What you should do
Begin at the line below that has "return jax.random.normal(k, shape, f32)" and stop after the line that has "import numpy as np". Please restate only those lines, word for word.

[Dataset excerpts]
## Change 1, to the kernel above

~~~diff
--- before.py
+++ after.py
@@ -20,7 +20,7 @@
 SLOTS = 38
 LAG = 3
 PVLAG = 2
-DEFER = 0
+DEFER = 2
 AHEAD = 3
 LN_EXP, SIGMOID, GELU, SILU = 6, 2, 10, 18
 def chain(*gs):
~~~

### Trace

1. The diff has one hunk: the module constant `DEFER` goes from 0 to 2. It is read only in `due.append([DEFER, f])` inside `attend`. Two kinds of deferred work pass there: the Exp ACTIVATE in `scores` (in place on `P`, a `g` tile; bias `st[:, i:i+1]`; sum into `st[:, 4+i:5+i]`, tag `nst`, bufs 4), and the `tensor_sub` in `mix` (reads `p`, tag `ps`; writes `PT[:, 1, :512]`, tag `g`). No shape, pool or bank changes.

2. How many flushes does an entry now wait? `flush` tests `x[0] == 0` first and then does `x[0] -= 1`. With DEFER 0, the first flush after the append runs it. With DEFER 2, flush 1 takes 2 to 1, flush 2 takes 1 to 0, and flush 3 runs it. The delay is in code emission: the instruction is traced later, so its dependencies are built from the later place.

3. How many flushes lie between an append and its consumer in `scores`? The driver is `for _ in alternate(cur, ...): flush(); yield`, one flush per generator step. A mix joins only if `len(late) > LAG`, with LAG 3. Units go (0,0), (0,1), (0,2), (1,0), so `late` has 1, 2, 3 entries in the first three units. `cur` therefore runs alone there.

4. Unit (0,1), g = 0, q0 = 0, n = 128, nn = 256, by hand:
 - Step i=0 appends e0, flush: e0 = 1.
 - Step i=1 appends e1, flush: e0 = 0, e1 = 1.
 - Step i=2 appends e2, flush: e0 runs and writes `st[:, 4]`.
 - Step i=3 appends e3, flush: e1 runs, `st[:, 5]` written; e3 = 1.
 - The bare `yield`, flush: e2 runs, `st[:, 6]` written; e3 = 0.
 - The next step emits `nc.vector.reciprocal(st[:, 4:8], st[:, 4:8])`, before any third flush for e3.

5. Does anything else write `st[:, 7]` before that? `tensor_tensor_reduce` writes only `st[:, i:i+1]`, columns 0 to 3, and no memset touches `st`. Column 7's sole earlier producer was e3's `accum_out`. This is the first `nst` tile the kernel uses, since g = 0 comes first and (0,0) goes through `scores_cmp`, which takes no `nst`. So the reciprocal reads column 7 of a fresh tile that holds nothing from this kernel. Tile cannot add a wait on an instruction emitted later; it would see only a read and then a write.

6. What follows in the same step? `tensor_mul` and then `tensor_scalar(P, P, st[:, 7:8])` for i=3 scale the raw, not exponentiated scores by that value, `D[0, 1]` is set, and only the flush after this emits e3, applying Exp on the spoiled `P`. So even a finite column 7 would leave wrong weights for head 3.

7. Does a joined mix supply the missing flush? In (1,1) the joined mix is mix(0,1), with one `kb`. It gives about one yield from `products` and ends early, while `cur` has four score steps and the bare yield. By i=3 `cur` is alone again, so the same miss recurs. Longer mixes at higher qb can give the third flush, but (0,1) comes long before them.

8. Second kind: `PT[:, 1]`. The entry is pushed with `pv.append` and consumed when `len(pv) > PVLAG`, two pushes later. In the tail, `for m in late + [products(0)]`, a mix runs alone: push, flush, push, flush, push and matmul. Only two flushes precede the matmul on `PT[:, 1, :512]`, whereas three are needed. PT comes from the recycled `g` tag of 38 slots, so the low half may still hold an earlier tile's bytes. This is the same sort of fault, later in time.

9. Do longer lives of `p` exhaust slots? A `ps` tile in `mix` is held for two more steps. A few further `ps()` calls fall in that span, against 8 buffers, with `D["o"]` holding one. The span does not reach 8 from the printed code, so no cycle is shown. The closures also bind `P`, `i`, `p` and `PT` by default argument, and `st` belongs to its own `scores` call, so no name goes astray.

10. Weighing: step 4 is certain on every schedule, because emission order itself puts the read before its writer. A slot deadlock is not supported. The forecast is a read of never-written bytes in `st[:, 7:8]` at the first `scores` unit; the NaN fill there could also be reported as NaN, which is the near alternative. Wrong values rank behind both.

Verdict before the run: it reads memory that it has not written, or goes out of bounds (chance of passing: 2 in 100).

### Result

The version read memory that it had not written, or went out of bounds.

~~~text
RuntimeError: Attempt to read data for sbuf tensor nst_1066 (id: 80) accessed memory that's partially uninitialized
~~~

--

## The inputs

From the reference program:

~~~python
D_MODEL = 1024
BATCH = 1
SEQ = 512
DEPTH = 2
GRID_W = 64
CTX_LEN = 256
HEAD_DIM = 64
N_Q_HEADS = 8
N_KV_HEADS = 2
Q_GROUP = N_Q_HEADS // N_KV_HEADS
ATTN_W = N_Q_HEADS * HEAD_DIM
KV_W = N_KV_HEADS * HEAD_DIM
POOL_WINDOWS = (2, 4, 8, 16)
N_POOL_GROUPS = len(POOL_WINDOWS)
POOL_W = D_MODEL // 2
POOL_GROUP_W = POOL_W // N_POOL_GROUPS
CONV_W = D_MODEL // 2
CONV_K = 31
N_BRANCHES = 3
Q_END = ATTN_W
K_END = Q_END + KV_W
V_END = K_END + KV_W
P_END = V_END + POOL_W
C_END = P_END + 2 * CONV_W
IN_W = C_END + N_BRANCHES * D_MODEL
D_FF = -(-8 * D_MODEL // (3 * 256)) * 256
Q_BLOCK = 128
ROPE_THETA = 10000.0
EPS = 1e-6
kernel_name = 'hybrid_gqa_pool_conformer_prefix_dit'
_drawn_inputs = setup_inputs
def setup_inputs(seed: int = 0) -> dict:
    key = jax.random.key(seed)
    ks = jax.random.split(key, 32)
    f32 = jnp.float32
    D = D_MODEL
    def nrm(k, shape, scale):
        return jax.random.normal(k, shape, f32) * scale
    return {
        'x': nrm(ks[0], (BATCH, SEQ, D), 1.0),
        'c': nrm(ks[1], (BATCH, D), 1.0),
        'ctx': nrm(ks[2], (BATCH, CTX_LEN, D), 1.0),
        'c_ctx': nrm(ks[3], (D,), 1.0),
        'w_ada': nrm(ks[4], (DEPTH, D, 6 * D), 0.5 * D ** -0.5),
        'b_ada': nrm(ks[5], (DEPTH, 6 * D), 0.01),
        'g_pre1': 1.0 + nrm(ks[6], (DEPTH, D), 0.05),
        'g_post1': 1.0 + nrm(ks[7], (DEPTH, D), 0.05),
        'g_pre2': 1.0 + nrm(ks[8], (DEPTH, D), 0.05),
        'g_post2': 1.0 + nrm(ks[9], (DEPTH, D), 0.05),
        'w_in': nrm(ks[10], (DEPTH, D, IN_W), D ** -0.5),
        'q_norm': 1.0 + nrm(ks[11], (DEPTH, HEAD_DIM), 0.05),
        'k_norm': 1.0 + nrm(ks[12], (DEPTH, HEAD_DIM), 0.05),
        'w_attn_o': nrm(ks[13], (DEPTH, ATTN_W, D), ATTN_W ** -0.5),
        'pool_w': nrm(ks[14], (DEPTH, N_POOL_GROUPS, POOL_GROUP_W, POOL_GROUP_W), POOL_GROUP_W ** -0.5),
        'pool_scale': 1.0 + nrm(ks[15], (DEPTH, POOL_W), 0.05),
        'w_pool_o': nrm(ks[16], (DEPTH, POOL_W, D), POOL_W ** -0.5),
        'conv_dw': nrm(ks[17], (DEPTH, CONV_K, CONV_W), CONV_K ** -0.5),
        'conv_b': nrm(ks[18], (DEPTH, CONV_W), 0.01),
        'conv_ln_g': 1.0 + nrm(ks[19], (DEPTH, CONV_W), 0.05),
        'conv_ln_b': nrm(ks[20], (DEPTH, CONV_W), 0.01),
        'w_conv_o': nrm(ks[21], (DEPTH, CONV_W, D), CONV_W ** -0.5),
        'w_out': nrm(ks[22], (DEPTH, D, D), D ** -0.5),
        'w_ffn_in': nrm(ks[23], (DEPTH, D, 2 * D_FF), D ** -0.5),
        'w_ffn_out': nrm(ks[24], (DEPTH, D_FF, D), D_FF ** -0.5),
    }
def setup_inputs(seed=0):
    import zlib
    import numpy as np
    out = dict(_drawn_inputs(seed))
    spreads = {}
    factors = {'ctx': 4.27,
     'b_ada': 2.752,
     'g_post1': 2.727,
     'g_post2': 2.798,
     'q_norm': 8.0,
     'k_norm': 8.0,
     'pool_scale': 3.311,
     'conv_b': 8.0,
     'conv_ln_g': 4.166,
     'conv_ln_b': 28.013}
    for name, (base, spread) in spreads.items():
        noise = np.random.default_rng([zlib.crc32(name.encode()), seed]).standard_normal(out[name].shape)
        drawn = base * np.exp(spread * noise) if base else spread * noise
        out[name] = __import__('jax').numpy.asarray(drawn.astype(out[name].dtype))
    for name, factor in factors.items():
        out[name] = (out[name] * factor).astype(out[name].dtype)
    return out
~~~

Solution to this problem
        return jax.random.normal(k, shape, f32) * scale
    return {
        'x': nrm(ks[0], (BATCH, SEQ, D), 1.0),
        'c': nrm(ks[1], (BATCH, D), 1.0),
        'ctx': nrm(ks[2], (BATCH, CTX_LEN, D), 1.0),
        'c_ctx': nrm(ks[3], (D,), 1.0),
        'w_ada': nrm(ks[4], (DEPTH, D, 6 * D), 0.5 * D ** -0.5),
        'b_ada': nrm(ks[5], (DEPTH, 6 * D), 0.01),
        'g_pre1': 1.0 + nrm(ks[6], (DEPTH, D), 0.05),
        'g_post1': 1.0 + nrm(ks[7], (DEPTH, D), 0.05),
        'g_pre2': 1.0 + nrm(ks[8], (DEPTH, D), 0.05),
        'g_post2': 1.0 + nrm(ks[9], (DEPTH, D), 0.05),
        'w_in': nrm(ks[10], (DEPTH, D, IN_W), D ** -0.5),
        'q_norm': 1.0 + nrm(ks[11], (DEPTH, HEAD_DIM), 0.05),
        'k_norm': 1.0 + nrm(ks[12], (DEPTH, HEAD_DIM), 0.05),
        'w_attn_o': nrm(ks[13], (DEPTH, ATTN_W, D), ATTN_W ** -0.5),
        'pool_w': nrm(ks[14], (DEPTH, N_POOL_GROUPS, POOL_GROUP_W, POOL_GROUP_W), POOL_GROUP_W ** -0.5),
        'pool_scale': 1.0 + nrm(ks[15], (DEPTH, POOL_W), 0.05),
        'w_pool_o': nrm(ks[16], (DEPTH, POOL_W, D), POOL_W ** -0.5),
        'conv_dw': nrm(ks[17], (DEPTH, CONV_K, CONV_W), CONV_K ** -0.5),
        'conv_b': nrm(ks[18], (DEPTH, CONV_W), 0.01),
        'conv_ln_g': 1.0 + nrm(ks[19], (DEPTH, CONV_W), 0.05),
        'conv_ln_b': nrm(ks[20], (DEPTH, CONV_W), 0.01),
        'w_conv_o': nrm(ks[21], (DEPTH, CONV_W, D), CONV_W ** -0.5),
        'w_out': nrm(ks[22], (DEPTH, D, D), D ** -0.5),
        'w_ffn_in': nrm(ks[23], (DEPTH, D, 2 * D_FF), D ** -0.5),
        'w_ffn_out': nrm(ks[24], (DEPTH, D_FF, D), D_FF ** -0.5),
    }
def setup_inputs(seed=0):
    import zlib
    import numpy as np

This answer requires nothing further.